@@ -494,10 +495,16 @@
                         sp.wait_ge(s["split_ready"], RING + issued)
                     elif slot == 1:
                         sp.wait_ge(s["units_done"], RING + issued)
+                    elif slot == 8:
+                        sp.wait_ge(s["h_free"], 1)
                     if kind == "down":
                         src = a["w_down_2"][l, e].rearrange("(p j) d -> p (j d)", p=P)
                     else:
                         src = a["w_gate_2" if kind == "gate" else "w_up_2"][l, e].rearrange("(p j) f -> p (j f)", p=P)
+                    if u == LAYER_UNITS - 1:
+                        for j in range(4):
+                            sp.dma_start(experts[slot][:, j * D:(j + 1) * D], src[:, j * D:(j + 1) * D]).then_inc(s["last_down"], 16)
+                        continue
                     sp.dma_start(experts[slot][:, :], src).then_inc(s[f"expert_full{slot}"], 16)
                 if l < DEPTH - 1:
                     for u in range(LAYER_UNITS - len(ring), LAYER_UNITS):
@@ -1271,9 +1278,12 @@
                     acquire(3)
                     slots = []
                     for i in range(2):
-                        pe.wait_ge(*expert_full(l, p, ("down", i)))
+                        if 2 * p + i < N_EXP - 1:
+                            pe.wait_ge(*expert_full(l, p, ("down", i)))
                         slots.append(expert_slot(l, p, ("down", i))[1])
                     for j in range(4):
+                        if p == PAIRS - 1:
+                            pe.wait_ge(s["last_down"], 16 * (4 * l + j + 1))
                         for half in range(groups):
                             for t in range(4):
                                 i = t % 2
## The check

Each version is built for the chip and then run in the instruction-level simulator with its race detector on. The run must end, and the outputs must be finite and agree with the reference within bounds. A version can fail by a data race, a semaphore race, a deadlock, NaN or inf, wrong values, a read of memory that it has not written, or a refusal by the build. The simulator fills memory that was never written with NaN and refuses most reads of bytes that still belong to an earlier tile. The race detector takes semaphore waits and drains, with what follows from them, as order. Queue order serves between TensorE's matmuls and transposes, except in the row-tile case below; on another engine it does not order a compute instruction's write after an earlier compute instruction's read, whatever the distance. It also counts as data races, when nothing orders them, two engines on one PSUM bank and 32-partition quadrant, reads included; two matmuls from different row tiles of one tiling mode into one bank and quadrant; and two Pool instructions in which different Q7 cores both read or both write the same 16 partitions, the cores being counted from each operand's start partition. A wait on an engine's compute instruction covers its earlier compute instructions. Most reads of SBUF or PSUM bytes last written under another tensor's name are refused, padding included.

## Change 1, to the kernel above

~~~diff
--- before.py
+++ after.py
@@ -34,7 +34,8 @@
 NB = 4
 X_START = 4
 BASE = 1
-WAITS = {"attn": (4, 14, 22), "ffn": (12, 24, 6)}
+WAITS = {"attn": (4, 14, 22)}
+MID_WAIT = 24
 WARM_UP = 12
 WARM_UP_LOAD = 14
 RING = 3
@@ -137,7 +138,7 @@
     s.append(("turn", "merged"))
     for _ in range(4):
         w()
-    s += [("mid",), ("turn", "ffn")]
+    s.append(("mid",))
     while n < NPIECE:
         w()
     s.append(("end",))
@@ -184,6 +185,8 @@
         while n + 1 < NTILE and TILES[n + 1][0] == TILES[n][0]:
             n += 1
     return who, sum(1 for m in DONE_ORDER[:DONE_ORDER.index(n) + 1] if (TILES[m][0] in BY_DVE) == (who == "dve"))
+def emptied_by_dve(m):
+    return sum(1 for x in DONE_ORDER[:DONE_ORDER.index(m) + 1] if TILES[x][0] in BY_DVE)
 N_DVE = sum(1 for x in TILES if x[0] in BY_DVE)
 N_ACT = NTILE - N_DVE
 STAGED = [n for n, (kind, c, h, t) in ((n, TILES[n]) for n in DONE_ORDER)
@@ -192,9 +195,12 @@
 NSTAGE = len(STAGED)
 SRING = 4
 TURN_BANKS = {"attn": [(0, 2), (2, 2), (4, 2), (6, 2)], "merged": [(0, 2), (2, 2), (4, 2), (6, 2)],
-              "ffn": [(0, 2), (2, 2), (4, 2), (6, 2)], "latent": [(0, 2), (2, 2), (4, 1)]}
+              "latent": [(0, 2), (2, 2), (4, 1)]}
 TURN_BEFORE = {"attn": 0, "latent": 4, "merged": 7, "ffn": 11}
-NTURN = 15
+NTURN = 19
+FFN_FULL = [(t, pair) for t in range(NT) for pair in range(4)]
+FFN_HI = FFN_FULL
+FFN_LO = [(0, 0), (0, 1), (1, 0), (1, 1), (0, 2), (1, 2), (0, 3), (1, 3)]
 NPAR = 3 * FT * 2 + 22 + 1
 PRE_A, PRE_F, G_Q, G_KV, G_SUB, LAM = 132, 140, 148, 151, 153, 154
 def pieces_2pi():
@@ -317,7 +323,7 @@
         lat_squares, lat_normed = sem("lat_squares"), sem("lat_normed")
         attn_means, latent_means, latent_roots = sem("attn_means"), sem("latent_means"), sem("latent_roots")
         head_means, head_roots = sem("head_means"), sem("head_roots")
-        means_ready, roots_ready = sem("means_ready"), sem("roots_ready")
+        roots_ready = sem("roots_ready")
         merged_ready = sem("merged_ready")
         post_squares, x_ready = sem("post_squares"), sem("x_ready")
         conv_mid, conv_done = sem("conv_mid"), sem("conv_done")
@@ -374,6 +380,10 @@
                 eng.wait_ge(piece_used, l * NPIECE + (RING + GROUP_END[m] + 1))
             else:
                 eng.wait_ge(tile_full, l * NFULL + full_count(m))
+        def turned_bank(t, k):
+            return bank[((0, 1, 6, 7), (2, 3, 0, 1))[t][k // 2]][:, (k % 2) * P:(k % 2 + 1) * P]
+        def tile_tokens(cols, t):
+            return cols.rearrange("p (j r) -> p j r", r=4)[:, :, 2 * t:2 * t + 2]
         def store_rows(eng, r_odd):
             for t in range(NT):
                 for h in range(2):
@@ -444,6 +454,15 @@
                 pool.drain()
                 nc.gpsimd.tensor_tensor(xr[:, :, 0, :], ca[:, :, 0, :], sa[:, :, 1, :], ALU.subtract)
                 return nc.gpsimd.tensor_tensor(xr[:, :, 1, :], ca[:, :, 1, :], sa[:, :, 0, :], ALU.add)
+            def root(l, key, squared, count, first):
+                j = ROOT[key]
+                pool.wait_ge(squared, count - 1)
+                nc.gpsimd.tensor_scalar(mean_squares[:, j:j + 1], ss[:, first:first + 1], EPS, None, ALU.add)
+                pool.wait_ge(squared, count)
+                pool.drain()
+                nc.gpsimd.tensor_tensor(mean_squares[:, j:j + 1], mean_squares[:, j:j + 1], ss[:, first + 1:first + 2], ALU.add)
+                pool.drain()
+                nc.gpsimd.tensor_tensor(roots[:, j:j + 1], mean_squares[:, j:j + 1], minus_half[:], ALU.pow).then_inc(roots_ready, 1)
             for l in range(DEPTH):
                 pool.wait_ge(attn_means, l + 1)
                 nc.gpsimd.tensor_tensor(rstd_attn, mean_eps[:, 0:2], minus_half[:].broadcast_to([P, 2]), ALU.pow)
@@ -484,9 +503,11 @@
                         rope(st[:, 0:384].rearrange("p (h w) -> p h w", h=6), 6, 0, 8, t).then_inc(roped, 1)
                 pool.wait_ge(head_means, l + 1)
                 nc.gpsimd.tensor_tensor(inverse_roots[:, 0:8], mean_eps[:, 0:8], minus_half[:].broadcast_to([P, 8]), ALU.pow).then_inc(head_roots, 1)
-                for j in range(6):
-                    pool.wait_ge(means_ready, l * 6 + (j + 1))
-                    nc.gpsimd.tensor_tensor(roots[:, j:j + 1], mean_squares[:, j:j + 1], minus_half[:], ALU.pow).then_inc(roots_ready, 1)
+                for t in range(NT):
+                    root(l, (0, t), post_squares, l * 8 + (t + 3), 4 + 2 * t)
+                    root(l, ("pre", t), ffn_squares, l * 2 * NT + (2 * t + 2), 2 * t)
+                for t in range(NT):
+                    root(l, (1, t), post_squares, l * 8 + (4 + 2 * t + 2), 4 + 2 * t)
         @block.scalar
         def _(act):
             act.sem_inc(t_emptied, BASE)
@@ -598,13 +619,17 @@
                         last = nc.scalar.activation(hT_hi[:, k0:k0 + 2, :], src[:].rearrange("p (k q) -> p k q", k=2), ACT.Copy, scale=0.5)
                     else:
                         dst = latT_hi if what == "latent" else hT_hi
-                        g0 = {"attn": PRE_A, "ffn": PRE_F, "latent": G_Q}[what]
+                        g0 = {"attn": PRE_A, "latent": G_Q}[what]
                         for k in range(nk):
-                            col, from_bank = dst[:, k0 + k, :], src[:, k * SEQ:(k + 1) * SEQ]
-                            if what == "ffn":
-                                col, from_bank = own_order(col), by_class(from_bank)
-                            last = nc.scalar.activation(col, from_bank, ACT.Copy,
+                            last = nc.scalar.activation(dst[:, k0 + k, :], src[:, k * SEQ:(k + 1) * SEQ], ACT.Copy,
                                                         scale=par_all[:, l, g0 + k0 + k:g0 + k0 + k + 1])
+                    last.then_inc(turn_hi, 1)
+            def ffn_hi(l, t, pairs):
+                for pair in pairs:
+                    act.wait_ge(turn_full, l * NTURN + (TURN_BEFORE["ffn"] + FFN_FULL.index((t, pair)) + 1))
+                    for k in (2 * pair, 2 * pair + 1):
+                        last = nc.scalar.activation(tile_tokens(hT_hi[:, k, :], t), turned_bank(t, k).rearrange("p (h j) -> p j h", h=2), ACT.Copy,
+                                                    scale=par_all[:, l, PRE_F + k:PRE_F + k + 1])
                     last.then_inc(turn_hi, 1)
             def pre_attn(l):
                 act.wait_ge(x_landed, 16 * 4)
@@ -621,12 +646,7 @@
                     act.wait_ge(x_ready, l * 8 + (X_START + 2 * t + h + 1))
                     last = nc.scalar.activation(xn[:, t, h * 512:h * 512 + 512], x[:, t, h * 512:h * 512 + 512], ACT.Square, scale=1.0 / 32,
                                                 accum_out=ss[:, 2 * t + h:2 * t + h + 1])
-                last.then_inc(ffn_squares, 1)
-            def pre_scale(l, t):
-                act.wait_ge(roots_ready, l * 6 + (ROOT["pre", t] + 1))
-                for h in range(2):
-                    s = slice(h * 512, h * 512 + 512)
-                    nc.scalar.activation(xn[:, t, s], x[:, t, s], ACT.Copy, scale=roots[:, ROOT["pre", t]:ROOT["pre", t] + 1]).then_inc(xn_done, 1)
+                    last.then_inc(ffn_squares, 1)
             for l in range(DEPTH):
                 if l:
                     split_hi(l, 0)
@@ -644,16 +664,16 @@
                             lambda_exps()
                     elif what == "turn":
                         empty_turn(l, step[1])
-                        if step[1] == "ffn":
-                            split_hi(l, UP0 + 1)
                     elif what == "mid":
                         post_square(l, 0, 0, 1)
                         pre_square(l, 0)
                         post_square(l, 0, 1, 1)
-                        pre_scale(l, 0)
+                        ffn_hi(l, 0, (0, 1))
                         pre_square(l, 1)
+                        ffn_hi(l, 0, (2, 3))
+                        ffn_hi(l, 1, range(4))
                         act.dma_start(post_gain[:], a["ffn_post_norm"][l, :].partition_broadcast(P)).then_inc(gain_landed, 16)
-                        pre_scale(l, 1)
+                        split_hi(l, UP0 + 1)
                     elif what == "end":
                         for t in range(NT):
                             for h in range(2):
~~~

.....

Return exactly, and only, the lines above starting at the line that contains "if p == PAIRS" and ending at the line that contains "## The check".

+                        if p == PAIRS - 1:
+                            pe.wait_ge(s["last_down"], 16 * (4 * l + j + 1))
                         for half in range(groups):
                             for t in range(4):
                                 i = t % 2
## The check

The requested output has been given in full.